**Assignment**
A single count is required: the lines of the data below in which the word "passes" occurs.

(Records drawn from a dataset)
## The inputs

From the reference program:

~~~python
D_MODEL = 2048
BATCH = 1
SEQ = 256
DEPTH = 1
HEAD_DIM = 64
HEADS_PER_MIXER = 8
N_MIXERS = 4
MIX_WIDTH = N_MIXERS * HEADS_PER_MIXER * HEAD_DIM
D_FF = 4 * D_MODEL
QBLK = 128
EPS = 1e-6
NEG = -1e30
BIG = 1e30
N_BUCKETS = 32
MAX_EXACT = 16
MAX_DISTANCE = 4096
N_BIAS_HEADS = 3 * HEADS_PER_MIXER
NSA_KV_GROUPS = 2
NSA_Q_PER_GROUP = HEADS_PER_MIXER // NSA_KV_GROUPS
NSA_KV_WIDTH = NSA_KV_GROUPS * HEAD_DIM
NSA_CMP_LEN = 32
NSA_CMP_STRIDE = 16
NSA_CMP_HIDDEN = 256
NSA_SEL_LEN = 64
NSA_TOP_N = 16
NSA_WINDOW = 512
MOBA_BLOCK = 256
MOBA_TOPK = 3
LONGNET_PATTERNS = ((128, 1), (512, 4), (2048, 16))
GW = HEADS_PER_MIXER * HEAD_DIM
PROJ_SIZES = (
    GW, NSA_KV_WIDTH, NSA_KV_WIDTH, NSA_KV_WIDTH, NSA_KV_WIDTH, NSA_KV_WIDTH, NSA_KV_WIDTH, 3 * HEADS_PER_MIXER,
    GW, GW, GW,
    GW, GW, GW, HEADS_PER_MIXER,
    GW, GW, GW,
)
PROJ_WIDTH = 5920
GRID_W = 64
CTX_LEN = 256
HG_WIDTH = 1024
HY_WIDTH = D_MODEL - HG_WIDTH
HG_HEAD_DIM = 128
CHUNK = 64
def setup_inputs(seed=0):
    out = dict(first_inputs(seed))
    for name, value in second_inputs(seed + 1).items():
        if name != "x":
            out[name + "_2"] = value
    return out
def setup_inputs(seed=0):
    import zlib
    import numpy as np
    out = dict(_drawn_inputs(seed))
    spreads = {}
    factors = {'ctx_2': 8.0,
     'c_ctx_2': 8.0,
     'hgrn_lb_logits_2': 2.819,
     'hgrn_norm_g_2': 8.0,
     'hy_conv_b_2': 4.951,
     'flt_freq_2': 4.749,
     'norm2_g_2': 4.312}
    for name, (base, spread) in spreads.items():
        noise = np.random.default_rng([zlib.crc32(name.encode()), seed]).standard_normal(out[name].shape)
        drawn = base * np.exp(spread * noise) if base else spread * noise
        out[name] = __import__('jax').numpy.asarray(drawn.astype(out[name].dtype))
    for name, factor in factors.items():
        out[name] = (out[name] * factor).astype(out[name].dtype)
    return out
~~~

--

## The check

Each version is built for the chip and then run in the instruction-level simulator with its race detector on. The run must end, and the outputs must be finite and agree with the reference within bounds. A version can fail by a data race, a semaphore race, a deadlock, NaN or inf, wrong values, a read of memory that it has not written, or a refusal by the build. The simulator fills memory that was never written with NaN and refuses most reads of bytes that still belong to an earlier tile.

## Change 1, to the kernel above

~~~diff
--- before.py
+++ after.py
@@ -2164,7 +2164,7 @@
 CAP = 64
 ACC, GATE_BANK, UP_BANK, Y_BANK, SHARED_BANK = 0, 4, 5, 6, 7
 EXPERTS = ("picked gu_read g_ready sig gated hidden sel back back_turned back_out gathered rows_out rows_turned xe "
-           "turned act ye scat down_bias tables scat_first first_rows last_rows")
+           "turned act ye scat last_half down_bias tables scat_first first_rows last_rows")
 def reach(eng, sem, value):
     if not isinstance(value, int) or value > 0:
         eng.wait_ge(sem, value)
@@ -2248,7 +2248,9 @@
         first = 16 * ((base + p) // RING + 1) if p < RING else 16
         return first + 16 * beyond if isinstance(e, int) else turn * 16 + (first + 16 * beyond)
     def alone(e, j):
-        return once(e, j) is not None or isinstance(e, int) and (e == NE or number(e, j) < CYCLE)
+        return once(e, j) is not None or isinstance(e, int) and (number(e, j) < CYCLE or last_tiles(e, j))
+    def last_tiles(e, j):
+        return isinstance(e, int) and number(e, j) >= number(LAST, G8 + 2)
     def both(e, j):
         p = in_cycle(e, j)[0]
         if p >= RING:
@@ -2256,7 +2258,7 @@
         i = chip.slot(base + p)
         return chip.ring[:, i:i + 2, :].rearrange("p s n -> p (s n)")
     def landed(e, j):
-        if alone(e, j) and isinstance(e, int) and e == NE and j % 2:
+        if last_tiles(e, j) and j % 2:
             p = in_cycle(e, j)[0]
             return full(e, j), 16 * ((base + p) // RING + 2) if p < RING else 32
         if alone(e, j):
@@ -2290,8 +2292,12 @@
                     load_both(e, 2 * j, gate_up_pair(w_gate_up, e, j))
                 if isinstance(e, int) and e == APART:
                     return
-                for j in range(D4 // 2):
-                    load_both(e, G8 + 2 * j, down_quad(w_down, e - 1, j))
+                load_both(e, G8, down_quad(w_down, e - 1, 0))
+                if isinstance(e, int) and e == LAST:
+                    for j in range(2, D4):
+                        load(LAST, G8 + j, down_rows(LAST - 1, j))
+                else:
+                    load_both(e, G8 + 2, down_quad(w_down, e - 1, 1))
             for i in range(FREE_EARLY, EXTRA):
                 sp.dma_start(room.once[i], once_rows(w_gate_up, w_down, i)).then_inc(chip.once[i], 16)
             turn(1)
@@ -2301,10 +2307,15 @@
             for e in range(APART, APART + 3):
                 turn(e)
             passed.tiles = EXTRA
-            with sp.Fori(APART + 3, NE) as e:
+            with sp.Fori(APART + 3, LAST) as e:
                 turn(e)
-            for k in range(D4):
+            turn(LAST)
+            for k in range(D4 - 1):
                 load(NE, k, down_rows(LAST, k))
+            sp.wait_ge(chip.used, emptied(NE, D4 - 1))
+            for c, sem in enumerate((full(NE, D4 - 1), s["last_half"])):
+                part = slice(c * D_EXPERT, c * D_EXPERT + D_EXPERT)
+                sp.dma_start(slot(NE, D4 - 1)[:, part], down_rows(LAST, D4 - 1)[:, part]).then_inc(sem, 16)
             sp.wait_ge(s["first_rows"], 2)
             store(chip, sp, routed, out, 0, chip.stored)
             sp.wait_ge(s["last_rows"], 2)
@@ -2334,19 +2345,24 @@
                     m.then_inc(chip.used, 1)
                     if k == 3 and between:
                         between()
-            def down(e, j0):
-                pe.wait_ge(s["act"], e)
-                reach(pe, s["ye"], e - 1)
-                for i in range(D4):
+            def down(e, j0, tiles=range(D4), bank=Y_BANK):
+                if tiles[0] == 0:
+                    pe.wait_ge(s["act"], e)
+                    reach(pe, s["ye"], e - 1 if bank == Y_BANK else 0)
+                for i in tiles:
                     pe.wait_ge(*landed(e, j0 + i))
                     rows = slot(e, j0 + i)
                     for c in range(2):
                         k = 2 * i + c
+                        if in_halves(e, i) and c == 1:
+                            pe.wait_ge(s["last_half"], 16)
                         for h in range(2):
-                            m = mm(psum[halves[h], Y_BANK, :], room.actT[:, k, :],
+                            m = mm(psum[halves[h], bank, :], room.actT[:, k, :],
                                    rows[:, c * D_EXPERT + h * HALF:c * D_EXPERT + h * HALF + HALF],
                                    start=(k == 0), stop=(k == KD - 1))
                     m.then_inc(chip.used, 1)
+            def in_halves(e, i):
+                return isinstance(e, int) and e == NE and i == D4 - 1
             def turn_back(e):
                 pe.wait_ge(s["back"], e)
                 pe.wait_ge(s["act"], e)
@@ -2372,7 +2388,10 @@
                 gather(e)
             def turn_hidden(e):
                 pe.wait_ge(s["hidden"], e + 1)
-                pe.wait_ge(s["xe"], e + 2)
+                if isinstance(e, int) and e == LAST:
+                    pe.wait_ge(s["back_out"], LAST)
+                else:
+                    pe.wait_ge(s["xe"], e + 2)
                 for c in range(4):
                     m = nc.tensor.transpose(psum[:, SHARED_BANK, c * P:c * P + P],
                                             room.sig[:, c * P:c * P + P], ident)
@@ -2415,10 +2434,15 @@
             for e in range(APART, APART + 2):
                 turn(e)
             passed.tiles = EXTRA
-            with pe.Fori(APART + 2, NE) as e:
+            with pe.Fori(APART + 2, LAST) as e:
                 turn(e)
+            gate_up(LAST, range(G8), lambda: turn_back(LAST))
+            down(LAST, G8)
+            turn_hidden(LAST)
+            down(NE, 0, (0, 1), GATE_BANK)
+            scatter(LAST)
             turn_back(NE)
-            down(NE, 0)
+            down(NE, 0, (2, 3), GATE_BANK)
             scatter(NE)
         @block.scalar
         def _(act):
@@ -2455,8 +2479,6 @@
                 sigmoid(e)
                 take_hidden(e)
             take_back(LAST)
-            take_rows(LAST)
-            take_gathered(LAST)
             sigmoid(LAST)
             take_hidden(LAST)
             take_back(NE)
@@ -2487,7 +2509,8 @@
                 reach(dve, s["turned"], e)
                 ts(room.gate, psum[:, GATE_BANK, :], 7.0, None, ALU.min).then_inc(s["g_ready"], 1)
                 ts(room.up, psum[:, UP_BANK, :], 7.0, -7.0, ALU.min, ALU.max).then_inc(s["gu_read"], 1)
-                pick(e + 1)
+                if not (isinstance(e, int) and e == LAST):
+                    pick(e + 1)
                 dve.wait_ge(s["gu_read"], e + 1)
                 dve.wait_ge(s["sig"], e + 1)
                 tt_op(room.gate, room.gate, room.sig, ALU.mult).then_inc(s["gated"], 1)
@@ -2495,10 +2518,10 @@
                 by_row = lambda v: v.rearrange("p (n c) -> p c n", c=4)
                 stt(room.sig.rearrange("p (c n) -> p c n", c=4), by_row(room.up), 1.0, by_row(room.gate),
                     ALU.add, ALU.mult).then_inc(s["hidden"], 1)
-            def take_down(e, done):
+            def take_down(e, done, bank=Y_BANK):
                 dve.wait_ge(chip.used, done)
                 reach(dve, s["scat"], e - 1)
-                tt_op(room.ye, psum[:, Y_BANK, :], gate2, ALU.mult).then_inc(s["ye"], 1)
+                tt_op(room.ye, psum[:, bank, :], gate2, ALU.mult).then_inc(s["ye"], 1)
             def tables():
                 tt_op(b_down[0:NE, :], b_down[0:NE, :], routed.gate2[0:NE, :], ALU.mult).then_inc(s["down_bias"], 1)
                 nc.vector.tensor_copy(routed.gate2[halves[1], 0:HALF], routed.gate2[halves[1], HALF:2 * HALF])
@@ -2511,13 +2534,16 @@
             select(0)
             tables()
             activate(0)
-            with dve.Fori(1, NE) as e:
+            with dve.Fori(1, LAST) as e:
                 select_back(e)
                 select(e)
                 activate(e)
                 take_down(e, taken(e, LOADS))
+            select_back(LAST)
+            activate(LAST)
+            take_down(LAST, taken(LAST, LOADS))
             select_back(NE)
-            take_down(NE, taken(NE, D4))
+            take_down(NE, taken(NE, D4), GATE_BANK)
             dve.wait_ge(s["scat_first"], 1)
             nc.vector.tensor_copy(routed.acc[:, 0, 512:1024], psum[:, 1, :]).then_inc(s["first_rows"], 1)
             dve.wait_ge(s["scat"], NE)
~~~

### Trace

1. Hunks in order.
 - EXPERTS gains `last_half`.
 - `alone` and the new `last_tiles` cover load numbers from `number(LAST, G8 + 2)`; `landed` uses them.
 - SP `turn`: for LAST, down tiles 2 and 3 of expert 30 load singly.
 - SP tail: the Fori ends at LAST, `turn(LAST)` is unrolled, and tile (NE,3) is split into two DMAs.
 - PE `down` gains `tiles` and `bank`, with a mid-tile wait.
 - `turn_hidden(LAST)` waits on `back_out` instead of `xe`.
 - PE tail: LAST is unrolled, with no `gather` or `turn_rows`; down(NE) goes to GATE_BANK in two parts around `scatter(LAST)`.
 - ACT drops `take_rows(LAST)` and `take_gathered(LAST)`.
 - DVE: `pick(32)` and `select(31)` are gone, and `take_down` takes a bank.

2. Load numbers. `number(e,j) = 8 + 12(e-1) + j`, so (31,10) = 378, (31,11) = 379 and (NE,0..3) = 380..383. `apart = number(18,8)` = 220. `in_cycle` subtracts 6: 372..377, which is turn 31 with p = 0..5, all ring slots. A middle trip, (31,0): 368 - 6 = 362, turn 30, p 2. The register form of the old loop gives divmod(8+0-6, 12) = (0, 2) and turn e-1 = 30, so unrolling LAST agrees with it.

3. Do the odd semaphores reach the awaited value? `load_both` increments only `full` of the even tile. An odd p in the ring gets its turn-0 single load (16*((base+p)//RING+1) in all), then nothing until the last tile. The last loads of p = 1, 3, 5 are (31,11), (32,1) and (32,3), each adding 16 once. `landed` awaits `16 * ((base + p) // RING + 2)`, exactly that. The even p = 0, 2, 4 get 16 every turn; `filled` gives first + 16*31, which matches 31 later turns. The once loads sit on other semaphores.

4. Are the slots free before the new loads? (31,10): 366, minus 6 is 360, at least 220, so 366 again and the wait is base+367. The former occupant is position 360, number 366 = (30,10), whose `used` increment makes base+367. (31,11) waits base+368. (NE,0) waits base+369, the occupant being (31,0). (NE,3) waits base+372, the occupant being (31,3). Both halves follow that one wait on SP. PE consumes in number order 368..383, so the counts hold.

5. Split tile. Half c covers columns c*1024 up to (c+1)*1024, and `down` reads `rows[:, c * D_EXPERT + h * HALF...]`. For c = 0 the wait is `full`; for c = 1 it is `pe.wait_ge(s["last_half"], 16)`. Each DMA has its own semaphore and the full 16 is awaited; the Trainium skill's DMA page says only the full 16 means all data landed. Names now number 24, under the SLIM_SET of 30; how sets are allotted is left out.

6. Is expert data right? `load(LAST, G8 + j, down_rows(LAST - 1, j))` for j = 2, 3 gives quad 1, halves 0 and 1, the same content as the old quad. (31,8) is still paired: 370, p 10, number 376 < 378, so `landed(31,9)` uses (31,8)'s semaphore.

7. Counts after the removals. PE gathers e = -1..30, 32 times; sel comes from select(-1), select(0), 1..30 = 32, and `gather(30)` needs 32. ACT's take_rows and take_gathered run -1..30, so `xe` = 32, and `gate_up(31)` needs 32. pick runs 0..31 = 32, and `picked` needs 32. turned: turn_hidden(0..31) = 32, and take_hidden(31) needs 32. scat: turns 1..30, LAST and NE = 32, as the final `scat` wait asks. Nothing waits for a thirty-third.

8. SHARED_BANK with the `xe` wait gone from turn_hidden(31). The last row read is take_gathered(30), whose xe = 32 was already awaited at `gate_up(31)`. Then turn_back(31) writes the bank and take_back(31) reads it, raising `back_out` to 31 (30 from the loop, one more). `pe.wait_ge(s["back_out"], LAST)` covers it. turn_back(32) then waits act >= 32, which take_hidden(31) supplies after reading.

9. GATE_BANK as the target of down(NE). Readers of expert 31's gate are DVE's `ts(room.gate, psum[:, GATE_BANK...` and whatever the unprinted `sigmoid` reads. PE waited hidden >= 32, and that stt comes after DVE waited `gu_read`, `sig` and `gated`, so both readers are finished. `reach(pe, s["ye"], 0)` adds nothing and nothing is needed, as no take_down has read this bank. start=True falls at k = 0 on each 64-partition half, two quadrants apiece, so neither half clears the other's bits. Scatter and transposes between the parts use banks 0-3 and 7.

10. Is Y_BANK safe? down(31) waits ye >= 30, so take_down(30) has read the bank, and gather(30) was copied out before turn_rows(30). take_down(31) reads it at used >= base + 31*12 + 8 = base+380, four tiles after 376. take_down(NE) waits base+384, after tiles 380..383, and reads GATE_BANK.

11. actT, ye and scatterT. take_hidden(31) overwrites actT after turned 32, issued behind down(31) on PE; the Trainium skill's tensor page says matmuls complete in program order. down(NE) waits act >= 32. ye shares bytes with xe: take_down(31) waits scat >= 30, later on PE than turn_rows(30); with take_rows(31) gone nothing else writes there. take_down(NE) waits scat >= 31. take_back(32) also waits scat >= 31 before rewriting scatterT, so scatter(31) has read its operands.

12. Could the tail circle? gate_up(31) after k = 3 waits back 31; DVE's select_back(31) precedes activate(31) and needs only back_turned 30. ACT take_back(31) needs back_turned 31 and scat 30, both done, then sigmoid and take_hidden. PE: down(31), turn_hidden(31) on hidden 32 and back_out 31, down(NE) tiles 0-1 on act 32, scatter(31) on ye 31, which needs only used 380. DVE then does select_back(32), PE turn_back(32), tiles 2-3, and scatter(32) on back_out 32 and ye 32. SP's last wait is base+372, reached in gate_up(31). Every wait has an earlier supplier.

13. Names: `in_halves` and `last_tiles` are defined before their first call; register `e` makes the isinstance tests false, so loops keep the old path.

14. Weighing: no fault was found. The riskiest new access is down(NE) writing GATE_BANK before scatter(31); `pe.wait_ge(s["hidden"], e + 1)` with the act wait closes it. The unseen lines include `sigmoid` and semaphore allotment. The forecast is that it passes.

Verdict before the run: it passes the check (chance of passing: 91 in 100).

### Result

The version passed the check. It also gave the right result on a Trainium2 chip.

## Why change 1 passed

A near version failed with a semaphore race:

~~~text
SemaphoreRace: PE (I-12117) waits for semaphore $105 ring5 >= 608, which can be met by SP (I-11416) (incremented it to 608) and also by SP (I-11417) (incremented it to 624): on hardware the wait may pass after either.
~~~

**The completed task**
2